▶ _Your objective_
The required output is the exact run of lines below that opens at the line with "and the small" and closes at the line with "3. Convolution history: for".

[Recorded data]

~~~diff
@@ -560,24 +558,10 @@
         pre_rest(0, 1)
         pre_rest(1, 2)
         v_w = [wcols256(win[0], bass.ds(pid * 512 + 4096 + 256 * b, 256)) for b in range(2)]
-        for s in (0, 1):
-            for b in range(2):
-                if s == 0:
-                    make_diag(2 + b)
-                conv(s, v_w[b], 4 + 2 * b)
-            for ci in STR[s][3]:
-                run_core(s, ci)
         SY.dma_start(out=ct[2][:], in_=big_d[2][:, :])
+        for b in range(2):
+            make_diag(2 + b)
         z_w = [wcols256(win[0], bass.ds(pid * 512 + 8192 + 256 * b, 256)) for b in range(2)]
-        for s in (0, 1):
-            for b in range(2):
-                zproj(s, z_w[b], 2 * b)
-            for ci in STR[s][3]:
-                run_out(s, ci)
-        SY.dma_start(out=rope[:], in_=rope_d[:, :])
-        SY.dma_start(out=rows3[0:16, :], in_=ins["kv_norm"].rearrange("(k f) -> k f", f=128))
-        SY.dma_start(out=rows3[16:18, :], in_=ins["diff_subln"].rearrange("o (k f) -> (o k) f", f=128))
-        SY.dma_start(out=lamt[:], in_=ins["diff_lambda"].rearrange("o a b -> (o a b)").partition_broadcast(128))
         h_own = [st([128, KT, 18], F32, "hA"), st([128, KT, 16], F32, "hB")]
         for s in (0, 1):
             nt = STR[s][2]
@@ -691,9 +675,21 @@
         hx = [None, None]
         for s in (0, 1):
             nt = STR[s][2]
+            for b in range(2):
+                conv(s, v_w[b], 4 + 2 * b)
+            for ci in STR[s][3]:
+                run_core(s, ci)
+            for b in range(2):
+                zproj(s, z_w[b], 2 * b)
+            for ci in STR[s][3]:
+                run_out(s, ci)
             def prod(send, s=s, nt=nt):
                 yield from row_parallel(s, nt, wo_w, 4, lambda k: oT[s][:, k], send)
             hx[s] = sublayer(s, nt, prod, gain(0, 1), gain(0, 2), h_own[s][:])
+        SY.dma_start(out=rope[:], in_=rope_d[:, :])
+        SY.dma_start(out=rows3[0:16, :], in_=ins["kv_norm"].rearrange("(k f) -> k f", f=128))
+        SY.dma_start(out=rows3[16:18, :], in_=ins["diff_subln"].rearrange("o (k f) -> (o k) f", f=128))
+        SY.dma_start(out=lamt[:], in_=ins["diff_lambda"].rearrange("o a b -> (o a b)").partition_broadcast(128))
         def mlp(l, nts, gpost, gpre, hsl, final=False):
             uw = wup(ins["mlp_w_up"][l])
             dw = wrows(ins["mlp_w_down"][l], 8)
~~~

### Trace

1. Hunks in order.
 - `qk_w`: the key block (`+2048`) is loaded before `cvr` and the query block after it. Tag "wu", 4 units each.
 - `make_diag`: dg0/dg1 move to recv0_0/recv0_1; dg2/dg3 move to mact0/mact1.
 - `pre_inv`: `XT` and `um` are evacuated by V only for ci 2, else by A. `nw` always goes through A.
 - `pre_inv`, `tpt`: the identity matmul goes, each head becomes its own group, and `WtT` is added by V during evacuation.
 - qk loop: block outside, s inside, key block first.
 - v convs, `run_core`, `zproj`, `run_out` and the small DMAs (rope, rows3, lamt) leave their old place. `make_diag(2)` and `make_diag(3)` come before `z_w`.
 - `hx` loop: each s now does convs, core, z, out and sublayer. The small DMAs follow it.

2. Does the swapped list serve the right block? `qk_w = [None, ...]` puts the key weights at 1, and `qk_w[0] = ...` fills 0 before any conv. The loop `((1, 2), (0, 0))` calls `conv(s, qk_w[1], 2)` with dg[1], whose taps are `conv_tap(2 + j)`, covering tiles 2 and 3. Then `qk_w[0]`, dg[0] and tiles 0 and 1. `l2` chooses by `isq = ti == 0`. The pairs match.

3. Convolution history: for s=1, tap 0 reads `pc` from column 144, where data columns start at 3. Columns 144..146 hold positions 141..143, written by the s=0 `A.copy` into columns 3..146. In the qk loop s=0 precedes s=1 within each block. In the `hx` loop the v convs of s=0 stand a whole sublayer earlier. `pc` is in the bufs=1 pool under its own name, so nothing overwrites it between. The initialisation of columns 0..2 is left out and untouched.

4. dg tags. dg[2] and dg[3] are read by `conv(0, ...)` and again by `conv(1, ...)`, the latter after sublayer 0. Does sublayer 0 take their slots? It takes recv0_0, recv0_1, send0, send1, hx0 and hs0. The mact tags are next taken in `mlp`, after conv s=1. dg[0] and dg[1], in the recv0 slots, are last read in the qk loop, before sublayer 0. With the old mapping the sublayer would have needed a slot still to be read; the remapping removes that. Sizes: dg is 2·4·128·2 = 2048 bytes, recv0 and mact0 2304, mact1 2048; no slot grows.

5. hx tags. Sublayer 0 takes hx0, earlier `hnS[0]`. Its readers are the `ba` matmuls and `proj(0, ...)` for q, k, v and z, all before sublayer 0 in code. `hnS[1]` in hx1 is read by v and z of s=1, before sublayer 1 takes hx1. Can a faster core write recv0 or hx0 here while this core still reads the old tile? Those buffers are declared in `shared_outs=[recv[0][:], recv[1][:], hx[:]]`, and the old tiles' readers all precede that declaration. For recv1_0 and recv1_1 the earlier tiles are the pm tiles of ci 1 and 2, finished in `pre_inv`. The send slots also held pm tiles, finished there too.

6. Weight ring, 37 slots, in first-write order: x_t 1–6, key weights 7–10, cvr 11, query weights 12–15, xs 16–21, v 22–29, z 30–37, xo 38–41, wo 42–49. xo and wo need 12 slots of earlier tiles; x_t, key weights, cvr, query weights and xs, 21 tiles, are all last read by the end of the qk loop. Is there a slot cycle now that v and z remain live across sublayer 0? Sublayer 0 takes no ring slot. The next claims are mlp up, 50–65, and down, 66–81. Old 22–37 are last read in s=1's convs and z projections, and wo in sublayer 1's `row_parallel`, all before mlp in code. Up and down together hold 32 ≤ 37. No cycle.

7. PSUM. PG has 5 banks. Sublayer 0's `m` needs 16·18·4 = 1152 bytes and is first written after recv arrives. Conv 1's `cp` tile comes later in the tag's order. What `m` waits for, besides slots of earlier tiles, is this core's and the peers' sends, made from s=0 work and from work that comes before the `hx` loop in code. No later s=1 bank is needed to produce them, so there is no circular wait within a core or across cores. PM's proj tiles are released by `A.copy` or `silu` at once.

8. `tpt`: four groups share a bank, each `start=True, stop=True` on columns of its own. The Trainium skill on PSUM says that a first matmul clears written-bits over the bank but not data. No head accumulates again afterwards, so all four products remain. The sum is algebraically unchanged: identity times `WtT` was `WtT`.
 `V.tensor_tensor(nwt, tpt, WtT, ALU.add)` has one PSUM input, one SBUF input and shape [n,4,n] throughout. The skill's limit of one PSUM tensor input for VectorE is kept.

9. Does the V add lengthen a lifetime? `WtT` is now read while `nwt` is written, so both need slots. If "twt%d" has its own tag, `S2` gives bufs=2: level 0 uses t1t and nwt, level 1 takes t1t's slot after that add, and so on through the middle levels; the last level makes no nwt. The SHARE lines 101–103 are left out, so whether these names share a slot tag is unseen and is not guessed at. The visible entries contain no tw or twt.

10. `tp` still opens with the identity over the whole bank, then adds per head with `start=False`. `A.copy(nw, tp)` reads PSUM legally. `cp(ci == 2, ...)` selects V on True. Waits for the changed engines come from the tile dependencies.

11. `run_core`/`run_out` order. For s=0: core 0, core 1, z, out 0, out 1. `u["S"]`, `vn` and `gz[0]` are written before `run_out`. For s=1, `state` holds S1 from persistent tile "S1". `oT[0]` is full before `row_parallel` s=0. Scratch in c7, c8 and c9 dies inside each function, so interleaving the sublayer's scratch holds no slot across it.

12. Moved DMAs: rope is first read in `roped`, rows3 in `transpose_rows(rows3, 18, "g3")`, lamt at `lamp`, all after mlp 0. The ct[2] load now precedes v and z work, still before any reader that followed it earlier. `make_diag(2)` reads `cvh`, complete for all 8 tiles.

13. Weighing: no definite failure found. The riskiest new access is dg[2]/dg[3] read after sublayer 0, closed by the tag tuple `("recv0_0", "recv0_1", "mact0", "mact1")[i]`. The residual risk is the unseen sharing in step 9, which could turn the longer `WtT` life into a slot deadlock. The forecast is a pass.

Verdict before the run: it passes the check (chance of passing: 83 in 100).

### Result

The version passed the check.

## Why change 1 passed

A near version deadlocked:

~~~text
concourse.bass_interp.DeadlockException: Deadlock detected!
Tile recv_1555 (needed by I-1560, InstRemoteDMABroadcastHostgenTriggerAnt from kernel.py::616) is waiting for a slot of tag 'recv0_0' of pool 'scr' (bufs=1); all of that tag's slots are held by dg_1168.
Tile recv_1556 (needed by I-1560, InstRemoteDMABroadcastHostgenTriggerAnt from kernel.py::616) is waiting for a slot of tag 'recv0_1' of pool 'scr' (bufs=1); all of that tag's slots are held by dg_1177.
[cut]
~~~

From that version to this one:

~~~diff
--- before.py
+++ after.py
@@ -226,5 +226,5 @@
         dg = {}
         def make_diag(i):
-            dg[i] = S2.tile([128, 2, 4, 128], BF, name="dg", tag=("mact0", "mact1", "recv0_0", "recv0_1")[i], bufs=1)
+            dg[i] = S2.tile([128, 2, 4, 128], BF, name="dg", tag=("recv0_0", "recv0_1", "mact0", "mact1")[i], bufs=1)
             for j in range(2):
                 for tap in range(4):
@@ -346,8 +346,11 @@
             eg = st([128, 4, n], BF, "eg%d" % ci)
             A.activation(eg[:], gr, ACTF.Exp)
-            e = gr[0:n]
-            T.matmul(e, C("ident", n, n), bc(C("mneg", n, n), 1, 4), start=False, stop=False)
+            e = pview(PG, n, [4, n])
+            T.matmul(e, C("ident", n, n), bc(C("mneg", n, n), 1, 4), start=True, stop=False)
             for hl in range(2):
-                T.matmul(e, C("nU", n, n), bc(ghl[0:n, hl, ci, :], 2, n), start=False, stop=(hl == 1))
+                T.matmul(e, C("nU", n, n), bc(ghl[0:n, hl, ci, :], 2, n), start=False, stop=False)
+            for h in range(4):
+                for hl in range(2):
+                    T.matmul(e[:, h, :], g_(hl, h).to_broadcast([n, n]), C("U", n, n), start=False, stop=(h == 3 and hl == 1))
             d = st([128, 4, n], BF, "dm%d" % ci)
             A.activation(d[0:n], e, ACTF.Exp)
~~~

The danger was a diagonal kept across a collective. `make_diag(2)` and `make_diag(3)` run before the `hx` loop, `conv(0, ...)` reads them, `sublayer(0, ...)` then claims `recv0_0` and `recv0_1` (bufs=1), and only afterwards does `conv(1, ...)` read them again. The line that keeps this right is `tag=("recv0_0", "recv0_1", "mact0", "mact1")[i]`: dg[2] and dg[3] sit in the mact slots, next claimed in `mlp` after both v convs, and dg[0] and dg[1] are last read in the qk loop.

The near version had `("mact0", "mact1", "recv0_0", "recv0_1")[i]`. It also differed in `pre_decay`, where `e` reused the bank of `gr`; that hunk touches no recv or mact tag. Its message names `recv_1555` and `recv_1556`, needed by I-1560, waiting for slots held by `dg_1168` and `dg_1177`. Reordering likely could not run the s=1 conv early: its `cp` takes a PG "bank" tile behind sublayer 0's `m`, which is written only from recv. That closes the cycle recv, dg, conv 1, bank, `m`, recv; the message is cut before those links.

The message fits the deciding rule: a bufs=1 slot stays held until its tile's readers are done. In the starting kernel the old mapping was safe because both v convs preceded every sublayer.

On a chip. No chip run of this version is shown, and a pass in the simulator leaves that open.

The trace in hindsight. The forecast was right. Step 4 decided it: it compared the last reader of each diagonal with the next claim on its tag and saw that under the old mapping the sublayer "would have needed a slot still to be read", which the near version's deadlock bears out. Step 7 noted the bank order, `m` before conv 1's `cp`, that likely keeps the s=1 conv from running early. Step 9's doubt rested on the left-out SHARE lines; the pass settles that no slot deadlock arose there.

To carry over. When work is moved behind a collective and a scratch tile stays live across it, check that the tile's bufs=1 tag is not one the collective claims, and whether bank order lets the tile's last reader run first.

▶ _Exercise output_
 - v convs, `run_core`, `zproj`, `run_out` and the small DMAs (rope, rows3, lamt) leave their old place. `make_diag(2)` and `make_diag(3)` come before `z_w`.
 - `hx` loop: each s now does convs, core, z, out and sublayer. The small DMAs follow it.

2. Does the swapped list serve the right block? `qk_w = [None, ...]` puts the key weights at 1, and `qk_w[0] = ...` fills 0 before any conv. The loop `((1, 2), (0, 0))` calls `conv(s, qk_w[1], 2)` with dg[1], whose taps are `conv_tap(2 + j)`, covering tiles 2 and 3. Then `qk_w[0]`, dg[0] and tiles 0 and 1. `l2` chooses by `isq = ti == 0`. The pairs match.

3. Convolution history: for s=1, tap 0 reads `pc` from column 144, where data columns start at 3. Columns 144..146 hold positions 141..143, written by the s=0 `A.copy` into columns 3..146. In the qk loop s=0 precedes s=1 within each block. In the `hx` loop the v convs of s=0 stand a whole sublayer earlier. `pc` is in the bufs=1 pool under its own name, so nothing overwrites it between. The initialisation of columns 0..2 is left out and untouched.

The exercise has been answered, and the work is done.